### Provided records
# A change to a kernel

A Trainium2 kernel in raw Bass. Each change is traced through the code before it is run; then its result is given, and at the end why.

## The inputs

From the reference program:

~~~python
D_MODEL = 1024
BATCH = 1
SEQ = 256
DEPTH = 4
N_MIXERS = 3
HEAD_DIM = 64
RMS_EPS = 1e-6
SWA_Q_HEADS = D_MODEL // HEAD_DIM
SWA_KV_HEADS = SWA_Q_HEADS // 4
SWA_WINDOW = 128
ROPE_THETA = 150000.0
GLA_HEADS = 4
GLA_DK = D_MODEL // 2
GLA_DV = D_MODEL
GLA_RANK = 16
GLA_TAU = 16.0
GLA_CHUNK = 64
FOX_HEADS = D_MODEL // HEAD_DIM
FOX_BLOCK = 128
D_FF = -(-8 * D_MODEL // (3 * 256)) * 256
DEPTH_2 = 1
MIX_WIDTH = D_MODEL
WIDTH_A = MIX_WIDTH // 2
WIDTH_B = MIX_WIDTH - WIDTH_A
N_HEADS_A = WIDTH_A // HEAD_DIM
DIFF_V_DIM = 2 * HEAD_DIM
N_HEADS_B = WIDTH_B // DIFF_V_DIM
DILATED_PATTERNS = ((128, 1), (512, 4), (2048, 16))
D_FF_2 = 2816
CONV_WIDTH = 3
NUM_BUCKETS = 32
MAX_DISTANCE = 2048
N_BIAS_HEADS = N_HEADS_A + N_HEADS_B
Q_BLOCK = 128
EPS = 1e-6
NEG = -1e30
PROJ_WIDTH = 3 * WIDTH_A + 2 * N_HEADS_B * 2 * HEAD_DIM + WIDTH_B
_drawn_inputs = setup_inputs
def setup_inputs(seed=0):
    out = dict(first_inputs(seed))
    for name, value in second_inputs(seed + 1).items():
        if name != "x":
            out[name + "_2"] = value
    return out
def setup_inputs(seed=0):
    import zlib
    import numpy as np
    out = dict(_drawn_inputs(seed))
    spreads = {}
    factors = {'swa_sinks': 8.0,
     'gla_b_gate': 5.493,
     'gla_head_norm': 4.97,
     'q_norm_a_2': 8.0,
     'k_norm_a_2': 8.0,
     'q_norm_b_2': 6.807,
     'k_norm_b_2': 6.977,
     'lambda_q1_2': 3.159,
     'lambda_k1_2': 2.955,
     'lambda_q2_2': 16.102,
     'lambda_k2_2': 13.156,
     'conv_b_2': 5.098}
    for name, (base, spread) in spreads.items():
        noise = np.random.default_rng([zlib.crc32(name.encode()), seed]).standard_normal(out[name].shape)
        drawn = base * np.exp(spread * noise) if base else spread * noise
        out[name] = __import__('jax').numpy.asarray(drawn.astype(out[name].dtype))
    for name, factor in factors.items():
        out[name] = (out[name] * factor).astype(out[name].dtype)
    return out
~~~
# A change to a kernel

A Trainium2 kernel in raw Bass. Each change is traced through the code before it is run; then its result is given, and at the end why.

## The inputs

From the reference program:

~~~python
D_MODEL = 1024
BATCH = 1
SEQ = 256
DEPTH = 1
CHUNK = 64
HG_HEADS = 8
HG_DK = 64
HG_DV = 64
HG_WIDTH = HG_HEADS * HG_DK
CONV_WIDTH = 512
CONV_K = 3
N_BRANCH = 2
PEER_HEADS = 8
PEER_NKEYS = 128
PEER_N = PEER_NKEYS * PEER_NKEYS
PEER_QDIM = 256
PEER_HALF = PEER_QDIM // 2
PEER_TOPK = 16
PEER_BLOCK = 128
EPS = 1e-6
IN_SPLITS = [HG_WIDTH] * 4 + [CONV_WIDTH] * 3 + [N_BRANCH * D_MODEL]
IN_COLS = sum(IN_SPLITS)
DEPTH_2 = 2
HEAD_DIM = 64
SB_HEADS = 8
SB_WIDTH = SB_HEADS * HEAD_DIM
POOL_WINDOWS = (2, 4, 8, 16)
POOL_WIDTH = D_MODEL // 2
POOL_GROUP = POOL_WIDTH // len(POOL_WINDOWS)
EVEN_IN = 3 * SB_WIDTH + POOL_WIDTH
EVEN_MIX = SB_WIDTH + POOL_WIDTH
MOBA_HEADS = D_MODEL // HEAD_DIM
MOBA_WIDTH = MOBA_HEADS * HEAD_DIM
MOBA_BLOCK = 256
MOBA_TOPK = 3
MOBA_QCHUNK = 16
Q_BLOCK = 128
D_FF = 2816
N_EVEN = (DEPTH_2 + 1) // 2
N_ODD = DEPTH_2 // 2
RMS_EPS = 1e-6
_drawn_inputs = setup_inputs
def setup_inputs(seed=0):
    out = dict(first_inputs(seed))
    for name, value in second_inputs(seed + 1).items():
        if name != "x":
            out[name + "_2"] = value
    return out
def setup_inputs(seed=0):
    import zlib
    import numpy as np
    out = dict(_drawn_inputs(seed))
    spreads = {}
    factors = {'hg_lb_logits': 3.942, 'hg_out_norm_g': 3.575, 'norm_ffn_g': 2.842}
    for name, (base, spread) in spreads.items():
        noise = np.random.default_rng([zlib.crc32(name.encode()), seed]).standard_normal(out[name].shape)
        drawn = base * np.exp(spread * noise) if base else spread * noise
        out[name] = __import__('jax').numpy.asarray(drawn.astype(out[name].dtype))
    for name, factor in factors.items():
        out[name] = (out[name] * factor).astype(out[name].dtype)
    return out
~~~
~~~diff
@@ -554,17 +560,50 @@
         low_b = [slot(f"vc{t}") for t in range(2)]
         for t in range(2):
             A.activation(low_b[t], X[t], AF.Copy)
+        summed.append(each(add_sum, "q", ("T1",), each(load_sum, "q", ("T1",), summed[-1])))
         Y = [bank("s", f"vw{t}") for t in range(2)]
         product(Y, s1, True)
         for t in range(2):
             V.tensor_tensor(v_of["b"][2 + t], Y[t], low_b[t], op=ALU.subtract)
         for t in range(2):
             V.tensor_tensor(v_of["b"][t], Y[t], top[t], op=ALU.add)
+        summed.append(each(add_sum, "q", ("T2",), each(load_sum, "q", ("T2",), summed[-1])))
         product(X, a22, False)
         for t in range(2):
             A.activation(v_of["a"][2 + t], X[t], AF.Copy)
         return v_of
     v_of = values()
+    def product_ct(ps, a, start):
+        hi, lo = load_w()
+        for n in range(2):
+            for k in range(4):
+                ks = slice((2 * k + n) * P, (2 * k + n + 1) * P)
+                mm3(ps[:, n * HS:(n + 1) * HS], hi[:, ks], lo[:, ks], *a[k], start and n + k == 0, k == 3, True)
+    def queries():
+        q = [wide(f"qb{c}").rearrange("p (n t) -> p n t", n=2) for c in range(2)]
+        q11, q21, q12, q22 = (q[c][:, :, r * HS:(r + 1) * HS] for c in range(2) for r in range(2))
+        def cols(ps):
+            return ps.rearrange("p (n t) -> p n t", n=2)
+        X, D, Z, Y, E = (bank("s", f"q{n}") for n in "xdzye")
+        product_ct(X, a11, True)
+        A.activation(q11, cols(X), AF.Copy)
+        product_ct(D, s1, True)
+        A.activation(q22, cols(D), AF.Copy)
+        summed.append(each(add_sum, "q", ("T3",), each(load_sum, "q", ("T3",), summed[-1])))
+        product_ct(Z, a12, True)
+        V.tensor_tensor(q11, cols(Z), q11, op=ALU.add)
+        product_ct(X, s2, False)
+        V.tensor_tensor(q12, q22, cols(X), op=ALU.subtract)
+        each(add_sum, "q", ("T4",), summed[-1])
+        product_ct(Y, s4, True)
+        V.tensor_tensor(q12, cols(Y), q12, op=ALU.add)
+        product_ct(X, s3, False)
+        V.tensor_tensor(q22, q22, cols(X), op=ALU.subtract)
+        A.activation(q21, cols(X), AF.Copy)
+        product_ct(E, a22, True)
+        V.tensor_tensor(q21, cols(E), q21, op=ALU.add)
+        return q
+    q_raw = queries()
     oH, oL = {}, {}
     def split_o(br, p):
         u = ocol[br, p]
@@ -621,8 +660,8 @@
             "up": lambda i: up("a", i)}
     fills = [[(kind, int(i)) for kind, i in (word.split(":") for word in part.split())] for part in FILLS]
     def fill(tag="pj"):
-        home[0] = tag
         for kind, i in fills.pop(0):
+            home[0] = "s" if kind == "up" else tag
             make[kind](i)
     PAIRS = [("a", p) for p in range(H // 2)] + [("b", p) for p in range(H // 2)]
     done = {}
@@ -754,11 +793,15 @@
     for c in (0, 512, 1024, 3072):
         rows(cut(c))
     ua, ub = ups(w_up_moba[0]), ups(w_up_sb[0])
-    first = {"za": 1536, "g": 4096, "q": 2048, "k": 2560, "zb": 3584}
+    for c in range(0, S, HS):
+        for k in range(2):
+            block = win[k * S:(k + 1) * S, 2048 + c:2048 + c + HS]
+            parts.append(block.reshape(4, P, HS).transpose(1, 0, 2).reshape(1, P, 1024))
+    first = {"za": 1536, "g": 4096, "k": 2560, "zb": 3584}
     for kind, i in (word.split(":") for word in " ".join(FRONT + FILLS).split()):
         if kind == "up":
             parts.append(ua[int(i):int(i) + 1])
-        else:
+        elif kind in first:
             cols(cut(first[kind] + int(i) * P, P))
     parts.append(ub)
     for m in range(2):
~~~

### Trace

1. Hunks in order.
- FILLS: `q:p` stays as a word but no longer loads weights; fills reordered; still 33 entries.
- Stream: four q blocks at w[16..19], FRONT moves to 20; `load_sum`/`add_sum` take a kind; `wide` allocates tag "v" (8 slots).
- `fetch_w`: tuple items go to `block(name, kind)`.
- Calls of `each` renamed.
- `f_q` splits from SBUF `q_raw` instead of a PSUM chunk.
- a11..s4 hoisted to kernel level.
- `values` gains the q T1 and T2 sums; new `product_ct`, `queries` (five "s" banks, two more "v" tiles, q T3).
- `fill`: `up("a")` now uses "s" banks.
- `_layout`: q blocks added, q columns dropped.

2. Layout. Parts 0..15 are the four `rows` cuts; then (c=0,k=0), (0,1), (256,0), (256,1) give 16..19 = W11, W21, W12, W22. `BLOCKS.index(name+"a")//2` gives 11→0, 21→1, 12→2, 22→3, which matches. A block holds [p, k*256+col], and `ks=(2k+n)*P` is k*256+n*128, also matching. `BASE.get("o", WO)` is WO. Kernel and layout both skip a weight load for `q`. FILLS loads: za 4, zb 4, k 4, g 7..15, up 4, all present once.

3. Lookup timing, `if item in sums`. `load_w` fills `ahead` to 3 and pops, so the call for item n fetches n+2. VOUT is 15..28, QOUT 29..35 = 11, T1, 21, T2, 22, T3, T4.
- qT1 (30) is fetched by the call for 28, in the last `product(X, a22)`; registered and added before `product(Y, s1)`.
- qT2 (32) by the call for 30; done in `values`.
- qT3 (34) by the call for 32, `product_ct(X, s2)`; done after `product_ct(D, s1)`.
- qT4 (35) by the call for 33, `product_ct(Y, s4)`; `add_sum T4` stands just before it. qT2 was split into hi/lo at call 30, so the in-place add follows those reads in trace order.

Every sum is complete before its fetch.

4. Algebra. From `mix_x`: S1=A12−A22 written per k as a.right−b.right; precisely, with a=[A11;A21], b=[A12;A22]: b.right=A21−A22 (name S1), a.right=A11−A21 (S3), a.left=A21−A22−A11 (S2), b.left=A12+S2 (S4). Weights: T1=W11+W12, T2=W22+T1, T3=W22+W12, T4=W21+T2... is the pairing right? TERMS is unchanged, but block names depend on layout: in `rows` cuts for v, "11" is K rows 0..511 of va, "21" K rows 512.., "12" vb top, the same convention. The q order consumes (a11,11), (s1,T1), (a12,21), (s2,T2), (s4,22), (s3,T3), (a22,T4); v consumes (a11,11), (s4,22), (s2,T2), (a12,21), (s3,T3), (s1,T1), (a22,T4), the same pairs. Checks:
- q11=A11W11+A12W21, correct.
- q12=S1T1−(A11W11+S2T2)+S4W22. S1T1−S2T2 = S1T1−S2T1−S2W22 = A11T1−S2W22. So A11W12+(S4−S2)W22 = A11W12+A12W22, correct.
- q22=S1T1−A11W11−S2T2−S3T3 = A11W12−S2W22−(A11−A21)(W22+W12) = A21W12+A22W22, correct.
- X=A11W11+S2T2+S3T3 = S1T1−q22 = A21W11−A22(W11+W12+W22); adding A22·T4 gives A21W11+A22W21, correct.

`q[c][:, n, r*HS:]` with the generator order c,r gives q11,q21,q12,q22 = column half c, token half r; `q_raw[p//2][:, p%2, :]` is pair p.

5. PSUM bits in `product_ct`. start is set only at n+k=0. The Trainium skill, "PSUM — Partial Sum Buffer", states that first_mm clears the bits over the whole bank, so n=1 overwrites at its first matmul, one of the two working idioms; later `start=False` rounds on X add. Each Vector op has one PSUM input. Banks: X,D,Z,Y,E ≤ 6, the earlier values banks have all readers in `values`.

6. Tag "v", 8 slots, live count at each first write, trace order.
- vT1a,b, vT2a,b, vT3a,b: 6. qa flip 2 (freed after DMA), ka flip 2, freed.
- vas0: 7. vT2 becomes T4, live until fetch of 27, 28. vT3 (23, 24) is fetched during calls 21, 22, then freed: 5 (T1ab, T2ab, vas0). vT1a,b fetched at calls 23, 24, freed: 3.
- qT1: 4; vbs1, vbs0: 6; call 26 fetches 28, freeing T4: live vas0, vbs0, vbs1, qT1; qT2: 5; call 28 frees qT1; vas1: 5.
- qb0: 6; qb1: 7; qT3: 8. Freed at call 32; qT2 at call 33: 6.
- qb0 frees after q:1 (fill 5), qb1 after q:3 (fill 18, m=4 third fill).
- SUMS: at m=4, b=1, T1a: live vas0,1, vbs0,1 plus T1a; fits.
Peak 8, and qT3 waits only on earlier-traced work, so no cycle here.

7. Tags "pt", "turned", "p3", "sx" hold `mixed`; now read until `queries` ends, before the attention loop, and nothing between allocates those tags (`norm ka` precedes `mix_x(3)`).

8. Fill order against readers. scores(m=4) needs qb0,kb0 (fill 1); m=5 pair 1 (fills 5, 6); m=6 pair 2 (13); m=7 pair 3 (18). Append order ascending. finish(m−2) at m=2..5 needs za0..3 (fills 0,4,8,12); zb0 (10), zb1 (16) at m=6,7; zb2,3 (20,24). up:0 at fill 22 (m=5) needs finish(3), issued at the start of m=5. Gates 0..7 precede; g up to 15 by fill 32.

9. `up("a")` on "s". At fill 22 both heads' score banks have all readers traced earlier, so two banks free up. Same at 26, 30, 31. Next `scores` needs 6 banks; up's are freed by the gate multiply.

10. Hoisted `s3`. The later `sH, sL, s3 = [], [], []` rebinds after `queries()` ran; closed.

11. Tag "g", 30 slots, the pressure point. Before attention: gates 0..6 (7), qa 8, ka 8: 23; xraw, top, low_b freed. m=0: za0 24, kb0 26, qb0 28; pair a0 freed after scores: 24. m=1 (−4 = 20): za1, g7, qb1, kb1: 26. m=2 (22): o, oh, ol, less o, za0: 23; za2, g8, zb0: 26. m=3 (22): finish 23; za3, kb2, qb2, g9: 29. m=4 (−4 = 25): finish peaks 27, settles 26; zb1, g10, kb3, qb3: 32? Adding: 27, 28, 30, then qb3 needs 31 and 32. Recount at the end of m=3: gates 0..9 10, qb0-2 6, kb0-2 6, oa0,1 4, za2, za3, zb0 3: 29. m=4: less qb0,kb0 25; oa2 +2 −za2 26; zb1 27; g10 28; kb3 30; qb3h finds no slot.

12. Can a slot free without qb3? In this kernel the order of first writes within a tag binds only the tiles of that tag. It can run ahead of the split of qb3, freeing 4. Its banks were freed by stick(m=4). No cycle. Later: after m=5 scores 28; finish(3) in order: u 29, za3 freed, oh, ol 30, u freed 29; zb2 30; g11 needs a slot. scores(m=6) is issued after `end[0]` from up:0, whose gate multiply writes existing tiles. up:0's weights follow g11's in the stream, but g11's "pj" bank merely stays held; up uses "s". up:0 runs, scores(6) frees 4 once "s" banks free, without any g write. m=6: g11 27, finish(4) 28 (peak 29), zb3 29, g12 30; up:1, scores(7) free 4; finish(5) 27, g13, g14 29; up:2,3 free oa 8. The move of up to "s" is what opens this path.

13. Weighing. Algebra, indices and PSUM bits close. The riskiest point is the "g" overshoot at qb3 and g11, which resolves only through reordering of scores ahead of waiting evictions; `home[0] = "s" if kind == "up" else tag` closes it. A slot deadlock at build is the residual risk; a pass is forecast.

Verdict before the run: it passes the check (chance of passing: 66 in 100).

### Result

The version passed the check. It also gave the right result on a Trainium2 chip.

### Task goal
Using the records above, copy word for word the line with "- q22=S1T1−A11W11−S2T2−S3T3 = A11W12−S2W22−(A11−A21)(W22+W12)", the line with "with the generator", and every line between them.

### Response area
- q22=S1T1−A11W11−S2T2−S3T3 = A11W12−S2W22−(A11−A21)(W22+W12) = A21W12+A22W22, correct.
- X=A11W11+S2T2+S3T3 = S1T1−q22 = A21W11−A22(W11+W12+W22); adding A22·T4 gives A21W11+A22W21, correct.

`q[c][:, n, r*HS:]` with the generator order c,r gives q11,q21,q12,q22 = column half c, token half r; `q_raw[p//2][:, p%2, :]` is pair p.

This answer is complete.